◆ What you need to do ◆
A single number is the answer: the count of lines in these records with "sums" in them.

[Entries taken from a collection]
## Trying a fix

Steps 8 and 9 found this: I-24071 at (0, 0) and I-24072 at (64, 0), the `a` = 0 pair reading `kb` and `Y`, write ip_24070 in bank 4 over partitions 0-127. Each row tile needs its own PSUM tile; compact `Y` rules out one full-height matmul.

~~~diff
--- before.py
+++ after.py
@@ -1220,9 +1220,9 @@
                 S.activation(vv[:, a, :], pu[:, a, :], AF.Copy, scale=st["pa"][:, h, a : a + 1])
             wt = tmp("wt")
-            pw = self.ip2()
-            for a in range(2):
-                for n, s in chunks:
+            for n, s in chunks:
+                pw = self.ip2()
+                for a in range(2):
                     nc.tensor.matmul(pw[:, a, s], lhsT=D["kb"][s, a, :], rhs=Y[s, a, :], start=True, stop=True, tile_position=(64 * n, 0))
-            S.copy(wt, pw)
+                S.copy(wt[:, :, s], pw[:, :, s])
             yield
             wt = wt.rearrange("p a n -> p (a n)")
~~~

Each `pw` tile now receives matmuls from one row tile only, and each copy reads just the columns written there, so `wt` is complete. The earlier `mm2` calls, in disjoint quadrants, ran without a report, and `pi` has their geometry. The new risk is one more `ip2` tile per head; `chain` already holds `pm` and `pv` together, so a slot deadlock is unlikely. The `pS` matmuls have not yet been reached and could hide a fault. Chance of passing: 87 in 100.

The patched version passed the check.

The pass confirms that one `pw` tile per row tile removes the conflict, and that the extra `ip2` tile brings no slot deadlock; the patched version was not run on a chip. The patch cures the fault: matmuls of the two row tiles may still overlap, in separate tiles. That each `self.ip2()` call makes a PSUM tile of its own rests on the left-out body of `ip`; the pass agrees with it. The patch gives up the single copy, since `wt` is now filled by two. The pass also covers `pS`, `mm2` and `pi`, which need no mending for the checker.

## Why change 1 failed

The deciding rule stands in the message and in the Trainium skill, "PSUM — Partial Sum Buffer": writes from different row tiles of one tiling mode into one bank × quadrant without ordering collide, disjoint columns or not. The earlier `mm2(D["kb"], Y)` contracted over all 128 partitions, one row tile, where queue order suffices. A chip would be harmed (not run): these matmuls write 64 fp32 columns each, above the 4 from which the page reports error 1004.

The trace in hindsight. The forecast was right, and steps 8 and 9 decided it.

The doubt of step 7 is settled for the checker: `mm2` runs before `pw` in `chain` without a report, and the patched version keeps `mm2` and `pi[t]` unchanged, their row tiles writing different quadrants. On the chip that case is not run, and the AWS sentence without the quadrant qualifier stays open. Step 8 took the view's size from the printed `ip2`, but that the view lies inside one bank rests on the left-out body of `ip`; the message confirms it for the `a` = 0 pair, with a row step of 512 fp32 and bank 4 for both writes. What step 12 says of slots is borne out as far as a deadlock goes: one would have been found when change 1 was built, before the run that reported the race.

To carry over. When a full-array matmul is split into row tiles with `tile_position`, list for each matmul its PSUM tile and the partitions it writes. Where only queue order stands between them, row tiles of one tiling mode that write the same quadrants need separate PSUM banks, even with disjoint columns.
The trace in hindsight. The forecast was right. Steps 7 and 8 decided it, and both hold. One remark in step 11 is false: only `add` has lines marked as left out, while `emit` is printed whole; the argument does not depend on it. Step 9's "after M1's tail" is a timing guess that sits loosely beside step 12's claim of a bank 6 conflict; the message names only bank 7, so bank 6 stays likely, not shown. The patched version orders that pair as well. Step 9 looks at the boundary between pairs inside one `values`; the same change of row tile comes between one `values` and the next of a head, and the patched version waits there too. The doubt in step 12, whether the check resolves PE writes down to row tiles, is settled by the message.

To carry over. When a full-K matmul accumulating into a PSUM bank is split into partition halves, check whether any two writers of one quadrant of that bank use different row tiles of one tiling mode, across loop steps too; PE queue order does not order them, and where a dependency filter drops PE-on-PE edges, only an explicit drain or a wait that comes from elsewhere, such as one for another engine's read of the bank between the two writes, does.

==

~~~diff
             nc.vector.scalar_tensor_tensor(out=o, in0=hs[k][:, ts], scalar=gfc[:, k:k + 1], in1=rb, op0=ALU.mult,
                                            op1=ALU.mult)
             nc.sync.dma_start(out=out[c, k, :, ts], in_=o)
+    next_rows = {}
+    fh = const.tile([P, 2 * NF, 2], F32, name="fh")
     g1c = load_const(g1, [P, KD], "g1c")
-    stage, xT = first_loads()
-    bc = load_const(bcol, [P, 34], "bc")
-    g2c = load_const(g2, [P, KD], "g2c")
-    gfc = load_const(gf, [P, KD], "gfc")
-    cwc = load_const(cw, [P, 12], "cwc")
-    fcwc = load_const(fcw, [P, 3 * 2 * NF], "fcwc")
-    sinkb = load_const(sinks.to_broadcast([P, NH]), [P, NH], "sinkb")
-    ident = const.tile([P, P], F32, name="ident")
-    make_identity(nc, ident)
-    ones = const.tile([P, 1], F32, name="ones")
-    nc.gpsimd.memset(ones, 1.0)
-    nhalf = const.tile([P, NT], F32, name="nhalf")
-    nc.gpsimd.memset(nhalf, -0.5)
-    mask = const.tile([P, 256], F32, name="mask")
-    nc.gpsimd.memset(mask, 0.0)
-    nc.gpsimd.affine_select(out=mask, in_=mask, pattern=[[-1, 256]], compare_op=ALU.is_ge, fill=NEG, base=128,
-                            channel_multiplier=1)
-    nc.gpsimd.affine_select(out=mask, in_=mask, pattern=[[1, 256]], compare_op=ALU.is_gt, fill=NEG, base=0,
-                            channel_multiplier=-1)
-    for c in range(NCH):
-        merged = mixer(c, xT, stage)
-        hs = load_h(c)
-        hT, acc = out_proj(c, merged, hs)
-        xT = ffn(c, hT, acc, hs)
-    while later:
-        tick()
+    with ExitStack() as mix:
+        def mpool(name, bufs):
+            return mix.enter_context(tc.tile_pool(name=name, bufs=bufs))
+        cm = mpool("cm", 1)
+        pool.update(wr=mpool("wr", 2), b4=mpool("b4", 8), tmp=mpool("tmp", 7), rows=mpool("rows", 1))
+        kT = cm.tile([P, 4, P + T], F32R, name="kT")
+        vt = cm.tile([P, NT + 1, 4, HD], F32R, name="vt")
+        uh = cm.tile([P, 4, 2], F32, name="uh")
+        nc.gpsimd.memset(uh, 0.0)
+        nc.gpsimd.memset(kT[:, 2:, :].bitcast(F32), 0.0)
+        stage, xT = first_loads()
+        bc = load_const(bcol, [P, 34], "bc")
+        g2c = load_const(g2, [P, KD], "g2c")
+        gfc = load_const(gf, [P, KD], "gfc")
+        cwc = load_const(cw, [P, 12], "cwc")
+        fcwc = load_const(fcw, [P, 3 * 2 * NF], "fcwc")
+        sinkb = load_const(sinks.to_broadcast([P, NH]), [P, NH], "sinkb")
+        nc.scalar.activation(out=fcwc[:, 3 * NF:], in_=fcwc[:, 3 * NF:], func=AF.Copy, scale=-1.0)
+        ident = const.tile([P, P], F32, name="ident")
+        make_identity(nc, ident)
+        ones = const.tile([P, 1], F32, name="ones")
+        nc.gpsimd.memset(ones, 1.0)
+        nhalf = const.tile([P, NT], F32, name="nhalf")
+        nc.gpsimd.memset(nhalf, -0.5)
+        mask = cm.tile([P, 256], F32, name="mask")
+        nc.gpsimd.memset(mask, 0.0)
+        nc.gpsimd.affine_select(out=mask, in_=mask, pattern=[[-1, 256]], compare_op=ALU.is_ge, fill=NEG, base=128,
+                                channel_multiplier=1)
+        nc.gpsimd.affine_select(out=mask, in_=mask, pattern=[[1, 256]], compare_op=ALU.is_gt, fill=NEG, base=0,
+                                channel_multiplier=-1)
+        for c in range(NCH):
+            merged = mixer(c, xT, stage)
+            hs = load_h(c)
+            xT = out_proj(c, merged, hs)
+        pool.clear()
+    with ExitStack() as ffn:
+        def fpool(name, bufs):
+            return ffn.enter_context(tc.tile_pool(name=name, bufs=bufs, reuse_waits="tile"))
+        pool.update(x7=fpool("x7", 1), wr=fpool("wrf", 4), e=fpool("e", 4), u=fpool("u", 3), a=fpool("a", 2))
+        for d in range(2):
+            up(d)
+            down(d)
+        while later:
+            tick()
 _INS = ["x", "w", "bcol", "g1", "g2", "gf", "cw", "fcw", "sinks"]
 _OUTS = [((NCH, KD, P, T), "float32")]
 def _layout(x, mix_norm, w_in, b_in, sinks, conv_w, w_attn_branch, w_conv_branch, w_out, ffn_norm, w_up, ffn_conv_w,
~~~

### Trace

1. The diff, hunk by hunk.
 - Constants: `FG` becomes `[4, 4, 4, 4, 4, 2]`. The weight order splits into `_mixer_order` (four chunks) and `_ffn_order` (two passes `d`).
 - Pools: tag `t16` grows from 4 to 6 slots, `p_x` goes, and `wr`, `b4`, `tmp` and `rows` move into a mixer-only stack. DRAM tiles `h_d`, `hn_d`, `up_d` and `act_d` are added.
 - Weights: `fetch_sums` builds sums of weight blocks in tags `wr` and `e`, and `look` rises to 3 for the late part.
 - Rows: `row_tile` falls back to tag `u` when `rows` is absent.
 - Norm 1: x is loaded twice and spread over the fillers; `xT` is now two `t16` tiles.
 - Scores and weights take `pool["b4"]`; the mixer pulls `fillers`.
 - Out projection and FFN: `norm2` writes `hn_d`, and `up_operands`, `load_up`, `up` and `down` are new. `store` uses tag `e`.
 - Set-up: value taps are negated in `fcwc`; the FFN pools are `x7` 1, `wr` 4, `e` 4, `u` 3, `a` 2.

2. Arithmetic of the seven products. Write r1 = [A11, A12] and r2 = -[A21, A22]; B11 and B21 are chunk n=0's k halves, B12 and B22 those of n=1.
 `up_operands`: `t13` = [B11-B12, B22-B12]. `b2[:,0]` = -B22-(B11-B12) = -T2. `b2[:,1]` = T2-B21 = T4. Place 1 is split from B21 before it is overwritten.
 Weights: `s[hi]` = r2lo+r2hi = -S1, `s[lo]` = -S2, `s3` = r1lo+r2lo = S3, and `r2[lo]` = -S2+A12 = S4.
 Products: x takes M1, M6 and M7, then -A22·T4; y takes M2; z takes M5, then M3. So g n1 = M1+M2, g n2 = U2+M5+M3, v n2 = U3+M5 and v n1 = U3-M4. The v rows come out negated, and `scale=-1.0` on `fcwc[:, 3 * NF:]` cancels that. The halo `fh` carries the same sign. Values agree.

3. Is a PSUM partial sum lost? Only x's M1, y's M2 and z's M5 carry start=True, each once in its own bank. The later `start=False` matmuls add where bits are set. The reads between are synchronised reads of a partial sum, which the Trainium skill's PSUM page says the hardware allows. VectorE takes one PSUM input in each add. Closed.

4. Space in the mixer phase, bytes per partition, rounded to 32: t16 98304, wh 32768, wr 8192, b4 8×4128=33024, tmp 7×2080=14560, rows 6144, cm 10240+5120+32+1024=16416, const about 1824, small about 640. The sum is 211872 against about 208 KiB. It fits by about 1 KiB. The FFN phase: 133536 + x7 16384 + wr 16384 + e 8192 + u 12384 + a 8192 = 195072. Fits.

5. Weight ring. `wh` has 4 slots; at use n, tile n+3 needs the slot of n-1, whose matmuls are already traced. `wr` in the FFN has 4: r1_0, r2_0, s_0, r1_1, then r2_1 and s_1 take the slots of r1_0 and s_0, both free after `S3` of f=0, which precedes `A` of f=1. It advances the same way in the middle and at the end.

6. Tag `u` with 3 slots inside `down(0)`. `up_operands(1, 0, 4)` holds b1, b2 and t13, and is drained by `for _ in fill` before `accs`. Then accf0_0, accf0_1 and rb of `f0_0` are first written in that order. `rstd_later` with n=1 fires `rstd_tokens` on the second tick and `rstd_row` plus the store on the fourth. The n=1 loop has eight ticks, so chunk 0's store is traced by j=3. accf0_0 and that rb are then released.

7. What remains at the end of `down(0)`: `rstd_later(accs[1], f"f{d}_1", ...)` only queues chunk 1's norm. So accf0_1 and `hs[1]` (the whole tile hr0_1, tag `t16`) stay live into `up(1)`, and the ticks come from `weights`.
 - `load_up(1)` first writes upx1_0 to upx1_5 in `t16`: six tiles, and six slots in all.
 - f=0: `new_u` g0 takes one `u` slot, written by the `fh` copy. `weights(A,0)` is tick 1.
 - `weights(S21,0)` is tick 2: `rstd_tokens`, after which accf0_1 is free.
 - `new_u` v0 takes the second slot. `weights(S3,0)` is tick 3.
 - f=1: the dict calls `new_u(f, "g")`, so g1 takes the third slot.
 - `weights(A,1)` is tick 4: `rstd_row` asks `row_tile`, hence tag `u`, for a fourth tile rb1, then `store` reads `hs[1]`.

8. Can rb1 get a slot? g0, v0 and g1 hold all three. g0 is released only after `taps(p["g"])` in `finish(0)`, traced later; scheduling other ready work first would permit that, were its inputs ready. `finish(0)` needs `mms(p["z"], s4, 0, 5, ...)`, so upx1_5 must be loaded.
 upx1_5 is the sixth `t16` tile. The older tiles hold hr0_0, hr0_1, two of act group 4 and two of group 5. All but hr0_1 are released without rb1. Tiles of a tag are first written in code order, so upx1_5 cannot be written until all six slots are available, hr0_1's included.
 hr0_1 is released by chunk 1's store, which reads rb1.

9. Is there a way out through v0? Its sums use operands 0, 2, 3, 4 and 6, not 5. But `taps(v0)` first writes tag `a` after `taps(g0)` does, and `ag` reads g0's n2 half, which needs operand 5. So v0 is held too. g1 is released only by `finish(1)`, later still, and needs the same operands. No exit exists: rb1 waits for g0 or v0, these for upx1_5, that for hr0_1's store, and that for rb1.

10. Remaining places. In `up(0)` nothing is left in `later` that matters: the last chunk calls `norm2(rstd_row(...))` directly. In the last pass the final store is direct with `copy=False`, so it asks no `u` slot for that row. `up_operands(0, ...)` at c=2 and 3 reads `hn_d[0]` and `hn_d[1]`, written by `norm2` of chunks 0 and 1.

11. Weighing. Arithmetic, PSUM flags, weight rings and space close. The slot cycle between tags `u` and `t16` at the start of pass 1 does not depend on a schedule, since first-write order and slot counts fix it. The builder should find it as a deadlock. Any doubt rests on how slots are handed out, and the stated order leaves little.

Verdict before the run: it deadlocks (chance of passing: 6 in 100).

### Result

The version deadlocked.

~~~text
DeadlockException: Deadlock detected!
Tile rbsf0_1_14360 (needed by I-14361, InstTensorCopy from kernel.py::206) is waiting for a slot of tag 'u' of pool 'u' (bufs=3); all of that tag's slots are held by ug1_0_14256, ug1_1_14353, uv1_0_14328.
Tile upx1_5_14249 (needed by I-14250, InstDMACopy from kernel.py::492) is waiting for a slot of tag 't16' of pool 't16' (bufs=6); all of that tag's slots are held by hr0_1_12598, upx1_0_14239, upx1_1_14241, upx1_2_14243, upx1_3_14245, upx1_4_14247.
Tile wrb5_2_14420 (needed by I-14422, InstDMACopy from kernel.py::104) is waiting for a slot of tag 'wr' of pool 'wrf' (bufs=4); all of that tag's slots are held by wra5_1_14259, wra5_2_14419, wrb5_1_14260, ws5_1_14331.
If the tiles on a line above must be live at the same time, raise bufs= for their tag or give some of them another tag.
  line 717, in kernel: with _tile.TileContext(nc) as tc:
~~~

◆ Response ◆
2